*** Opening PROVIDED RECORDS ***
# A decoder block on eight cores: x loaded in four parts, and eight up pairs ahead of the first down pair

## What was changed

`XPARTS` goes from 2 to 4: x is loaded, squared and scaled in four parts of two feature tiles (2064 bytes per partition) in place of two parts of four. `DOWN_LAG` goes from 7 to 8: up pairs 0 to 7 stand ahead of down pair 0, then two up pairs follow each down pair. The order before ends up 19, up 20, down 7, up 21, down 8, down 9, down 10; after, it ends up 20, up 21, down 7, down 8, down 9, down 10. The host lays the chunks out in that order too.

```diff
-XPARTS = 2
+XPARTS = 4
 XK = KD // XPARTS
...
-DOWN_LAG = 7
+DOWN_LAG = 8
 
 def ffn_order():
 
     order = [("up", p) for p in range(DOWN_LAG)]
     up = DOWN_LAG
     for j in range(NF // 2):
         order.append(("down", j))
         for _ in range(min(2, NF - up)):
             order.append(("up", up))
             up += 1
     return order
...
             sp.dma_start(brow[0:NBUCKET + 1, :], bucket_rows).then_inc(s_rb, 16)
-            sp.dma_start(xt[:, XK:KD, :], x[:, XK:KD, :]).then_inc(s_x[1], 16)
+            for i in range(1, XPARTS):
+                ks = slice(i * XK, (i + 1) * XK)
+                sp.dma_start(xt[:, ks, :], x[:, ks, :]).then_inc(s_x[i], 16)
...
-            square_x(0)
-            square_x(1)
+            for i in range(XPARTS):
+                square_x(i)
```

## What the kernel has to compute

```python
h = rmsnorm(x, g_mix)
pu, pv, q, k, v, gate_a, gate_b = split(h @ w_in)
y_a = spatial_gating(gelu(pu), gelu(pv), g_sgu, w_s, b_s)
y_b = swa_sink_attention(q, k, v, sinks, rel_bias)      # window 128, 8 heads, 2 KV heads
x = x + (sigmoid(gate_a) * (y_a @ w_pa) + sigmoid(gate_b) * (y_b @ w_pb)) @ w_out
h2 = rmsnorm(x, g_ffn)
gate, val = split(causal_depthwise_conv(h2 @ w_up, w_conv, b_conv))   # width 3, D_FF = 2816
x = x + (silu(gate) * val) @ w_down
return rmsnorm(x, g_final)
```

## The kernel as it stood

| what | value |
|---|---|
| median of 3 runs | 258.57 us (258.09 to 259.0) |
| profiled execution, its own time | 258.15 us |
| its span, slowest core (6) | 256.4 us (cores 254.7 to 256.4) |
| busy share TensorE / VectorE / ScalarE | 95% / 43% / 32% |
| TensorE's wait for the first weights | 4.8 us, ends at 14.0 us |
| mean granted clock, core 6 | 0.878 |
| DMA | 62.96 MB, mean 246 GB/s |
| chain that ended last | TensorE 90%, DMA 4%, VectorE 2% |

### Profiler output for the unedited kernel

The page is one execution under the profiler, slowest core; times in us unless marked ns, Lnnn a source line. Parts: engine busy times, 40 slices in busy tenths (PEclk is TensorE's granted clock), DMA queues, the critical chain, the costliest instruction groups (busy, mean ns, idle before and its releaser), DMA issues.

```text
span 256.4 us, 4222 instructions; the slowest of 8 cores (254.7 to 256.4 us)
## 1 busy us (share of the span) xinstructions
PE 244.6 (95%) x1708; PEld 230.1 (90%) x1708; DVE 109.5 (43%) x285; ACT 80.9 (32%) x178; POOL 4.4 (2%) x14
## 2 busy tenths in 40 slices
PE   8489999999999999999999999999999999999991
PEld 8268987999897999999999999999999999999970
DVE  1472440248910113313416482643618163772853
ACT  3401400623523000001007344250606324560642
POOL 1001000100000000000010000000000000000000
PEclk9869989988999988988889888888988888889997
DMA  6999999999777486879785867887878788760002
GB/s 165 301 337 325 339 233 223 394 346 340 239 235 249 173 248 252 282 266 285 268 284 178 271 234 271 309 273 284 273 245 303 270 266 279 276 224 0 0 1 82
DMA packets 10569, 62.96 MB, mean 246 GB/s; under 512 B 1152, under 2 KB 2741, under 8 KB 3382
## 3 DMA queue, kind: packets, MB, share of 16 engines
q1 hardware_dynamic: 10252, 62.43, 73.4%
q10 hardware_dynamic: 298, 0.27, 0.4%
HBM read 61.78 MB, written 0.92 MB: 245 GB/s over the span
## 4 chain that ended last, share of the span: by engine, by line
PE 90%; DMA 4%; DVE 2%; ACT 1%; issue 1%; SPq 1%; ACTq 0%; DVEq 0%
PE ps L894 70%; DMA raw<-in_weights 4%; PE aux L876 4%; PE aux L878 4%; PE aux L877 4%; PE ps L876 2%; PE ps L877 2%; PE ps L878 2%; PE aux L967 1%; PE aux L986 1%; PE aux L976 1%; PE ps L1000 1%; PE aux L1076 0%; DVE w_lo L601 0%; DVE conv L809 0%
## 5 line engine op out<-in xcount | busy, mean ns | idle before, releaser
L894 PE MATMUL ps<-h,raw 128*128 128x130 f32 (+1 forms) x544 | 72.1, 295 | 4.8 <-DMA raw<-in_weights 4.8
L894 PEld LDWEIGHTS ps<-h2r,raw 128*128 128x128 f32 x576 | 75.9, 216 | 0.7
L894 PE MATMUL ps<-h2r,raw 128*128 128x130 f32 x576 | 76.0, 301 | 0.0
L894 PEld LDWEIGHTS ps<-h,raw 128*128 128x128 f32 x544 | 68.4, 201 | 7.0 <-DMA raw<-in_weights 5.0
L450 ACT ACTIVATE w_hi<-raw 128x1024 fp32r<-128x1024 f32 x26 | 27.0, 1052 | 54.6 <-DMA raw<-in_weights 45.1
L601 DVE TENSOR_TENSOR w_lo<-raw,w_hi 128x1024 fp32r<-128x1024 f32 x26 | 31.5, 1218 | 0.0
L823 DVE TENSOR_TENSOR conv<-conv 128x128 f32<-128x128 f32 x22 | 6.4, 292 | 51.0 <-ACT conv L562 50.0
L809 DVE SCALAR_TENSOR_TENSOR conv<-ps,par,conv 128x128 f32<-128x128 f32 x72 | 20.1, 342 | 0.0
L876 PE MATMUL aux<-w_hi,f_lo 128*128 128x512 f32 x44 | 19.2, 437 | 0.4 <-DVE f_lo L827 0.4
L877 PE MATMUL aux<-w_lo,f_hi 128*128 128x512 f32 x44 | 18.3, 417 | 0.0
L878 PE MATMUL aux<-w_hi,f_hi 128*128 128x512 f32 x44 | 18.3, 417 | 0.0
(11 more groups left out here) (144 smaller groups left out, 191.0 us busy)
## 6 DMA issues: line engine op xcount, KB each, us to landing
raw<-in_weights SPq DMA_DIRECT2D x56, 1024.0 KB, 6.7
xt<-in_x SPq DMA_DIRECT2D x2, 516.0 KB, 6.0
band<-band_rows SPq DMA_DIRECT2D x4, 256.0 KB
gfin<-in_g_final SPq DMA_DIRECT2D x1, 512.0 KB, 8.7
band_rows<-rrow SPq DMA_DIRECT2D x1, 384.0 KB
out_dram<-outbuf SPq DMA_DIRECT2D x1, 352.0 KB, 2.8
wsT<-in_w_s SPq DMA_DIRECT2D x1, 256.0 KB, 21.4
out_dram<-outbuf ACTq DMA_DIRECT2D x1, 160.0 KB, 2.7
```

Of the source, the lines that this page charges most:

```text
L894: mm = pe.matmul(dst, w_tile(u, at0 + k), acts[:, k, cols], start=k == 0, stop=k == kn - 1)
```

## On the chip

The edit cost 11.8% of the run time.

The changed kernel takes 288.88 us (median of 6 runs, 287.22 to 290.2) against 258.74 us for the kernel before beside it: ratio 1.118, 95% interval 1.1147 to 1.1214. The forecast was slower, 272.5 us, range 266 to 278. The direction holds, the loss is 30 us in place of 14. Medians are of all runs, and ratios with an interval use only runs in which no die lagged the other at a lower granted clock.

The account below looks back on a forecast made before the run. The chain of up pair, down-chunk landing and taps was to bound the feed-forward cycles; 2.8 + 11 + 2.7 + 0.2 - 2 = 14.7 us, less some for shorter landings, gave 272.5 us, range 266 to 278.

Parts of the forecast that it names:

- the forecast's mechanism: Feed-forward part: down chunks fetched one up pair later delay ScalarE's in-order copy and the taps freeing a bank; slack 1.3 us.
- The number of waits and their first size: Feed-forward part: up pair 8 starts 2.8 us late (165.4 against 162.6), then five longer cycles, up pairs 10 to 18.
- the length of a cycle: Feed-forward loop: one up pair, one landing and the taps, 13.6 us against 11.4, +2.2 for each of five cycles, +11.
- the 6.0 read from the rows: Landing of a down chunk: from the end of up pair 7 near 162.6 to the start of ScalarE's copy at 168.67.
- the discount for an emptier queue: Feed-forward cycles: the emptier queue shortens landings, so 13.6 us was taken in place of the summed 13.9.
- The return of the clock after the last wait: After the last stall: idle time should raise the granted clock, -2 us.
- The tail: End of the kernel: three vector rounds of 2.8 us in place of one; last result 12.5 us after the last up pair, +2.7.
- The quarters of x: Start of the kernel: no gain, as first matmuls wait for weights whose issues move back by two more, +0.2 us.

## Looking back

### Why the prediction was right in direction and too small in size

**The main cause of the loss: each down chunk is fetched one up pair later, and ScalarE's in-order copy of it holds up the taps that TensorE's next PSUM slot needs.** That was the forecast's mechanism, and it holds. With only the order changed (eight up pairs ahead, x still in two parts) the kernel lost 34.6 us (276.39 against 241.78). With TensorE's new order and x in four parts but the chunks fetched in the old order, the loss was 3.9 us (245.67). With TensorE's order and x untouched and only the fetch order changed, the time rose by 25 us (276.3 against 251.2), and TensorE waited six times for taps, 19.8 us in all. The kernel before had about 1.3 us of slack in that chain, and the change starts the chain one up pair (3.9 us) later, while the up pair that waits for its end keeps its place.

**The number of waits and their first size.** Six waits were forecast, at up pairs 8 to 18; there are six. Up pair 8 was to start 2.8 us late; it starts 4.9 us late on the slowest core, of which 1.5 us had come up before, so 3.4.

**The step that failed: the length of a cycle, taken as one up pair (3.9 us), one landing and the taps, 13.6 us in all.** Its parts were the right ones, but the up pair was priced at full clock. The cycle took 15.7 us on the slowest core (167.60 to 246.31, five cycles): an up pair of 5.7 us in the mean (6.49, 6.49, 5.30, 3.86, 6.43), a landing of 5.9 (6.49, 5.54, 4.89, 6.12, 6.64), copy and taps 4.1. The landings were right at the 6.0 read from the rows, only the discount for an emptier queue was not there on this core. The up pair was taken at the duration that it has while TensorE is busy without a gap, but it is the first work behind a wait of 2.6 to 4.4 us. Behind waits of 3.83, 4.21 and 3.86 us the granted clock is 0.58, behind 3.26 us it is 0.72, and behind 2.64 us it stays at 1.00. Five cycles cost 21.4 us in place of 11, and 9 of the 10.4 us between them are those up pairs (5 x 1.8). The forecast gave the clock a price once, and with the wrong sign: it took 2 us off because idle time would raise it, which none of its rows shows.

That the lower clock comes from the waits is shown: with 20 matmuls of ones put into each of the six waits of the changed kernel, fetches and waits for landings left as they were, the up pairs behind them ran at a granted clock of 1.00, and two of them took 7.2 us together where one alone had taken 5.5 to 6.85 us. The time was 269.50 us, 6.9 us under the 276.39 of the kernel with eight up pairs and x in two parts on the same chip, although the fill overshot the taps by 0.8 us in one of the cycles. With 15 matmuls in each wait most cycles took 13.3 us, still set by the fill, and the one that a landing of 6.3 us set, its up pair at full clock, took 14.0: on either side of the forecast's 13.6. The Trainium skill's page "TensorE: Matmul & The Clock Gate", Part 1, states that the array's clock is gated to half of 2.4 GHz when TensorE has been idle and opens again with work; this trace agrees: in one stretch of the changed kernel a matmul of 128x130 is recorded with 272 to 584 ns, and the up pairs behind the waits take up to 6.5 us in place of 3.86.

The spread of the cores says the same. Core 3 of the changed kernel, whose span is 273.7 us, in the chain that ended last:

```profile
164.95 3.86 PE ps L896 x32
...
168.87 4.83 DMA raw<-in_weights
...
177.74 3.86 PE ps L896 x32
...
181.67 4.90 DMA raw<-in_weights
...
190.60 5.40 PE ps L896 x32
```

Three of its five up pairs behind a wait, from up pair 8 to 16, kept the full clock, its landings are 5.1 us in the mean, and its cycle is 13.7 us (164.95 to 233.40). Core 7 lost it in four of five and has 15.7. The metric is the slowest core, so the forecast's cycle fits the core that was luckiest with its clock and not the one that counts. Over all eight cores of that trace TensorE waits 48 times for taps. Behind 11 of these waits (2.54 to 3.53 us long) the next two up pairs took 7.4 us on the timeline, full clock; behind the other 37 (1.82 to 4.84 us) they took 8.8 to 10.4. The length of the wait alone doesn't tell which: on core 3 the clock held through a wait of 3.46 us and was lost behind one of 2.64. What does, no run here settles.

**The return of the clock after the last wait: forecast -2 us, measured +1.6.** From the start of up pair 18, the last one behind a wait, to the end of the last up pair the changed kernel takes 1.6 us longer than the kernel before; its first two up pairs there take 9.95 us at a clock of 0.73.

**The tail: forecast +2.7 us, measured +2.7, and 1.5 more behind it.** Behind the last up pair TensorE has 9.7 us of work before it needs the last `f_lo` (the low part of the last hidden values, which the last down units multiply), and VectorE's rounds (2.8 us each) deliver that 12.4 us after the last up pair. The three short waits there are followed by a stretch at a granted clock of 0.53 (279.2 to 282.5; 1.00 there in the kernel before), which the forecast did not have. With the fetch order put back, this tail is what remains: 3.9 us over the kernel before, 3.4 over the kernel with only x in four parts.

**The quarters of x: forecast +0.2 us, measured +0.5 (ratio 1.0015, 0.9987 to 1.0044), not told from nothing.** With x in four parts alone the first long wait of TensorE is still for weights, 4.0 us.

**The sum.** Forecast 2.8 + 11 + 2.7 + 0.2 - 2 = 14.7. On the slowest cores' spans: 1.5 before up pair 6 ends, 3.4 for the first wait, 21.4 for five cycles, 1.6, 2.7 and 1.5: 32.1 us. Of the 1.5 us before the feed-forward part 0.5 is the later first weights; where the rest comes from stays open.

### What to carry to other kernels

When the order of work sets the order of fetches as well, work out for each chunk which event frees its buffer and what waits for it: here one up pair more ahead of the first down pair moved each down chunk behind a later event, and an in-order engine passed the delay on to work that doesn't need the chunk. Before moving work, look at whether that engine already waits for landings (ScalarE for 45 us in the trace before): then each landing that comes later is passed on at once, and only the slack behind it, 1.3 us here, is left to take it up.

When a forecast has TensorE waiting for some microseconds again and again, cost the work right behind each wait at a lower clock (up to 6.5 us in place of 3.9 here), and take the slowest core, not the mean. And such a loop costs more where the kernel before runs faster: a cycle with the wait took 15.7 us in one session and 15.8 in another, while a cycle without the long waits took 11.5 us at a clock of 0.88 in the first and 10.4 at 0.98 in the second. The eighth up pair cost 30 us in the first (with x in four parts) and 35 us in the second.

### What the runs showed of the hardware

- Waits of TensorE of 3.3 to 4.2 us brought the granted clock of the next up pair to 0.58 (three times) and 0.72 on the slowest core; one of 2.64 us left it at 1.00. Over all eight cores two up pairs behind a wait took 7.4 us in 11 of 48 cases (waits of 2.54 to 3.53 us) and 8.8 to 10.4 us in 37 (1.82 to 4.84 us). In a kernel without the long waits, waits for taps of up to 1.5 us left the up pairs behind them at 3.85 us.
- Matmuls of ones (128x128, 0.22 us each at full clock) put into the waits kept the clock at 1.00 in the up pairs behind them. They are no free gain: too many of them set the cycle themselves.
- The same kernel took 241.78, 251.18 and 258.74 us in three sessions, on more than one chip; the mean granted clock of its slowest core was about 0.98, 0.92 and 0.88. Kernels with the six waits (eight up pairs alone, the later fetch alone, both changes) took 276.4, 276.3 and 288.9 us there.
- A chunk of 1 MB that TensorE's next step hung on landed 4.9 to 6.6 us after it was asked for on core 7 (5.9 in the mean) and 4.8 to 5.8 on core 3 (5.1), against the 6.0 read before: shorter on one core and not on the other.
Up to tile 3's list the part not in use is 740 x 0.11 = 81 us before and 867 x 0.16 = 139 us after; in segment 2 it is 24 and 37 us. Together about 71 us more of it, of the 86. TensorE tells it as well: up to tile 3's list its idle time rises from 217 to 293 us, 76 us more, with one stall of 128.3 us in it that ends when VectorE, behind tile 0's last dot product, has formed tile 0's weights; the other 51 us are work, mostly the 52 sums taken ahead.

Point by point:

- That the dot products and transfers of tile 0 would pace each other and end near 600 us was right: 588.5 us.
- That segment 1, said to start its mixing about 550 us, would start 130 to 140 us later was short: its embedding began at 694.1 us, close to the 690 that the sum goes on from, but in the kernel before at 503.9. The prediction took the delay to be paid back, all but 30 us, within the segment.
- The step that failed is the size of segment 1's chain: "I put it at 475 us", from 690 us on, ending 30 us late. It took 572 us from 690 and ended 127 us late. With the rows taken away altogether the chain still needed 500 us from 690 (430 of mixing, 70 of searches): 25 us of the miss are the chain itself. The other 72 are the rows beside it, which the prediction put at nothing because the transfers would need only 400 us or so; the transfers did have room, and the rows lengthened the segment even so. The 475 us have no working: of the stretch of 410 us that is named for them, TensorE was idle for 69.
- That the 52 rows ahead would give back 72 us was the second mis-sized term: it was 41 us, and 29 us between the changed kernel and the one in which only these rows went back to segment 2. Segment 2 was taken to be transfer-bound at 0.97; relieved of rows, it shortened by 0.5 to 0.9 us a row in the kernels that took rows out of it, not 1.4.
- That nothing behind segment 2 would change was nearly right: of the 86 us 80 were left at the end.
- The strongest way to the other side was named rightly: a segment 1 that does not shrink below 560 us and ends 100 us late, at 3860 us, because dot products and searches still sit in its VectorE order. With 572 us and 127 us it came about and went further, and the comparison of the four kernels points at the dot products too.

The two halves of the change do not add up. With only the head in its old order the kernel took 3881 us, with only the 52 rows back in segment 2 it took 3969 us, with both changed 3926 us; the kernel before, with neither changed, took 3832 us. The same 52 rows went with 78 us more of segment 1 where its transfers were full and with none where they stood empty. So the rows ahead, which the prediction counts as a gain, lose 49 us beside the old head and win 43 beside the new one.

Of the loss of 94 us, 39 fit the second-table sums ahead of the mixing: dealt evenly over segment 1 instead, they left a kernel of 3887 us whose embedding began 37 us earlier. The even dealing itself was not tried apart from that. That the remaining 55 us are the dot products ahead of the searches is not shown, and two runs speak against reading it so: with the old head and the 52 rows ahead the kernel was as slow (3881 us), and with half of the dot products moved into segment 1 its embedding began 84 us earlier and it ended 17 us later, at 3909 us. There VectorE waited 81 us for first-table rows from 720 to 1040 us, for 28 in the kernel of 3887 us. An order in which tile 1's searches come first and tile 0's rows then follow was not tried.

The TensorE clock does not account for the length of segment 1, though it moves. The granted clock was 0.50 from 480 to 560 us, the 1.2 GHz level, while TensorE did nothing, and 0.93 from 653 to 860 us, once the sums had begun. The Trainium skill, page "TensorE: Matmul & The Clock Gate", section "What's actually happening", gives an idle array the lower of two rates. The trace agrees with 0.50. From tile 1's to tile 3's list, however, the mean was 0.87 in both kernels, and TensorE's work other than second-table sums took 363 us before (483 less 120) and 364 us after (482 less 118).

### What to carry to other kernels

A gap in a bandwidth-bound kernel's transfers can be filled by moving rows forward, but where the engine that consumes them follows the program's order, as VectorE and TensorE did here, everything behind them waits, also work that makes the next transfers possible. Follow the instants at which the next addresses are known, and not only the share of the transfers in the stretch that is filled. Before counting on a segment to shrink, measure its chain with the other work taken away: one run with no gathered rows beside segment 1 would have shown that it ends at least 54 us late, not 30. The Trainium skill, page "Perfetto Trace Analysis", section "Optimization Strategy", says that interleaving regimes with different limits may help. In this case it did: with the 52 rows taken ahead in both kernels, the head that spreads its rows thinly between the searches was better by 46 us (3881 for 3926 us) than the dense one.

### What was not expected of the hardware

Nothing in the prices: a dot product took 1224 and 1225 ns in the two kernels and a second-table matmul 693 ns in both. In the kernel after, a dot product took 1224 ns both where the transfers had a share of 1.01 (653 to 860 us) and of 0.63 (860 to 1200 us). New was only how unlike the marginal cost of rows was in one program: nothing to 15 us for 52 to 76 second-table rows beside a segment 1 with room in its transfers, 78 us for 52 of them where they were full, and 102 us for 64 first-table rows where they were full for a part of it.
*** Closing PROVIDED RECORDS ***
EXERCISE DETAILS: Scan the data above. Return every line with "packets" in it.

RESPONSE TO THIS TASK:
DMA packets 10569, 62.96 MB, mean 246 GB/s; under 512 B 1152, under 2 KB 2741, under 8 KB 3382
## 3 DMA queue, kind: packets, MB, share of 16 engines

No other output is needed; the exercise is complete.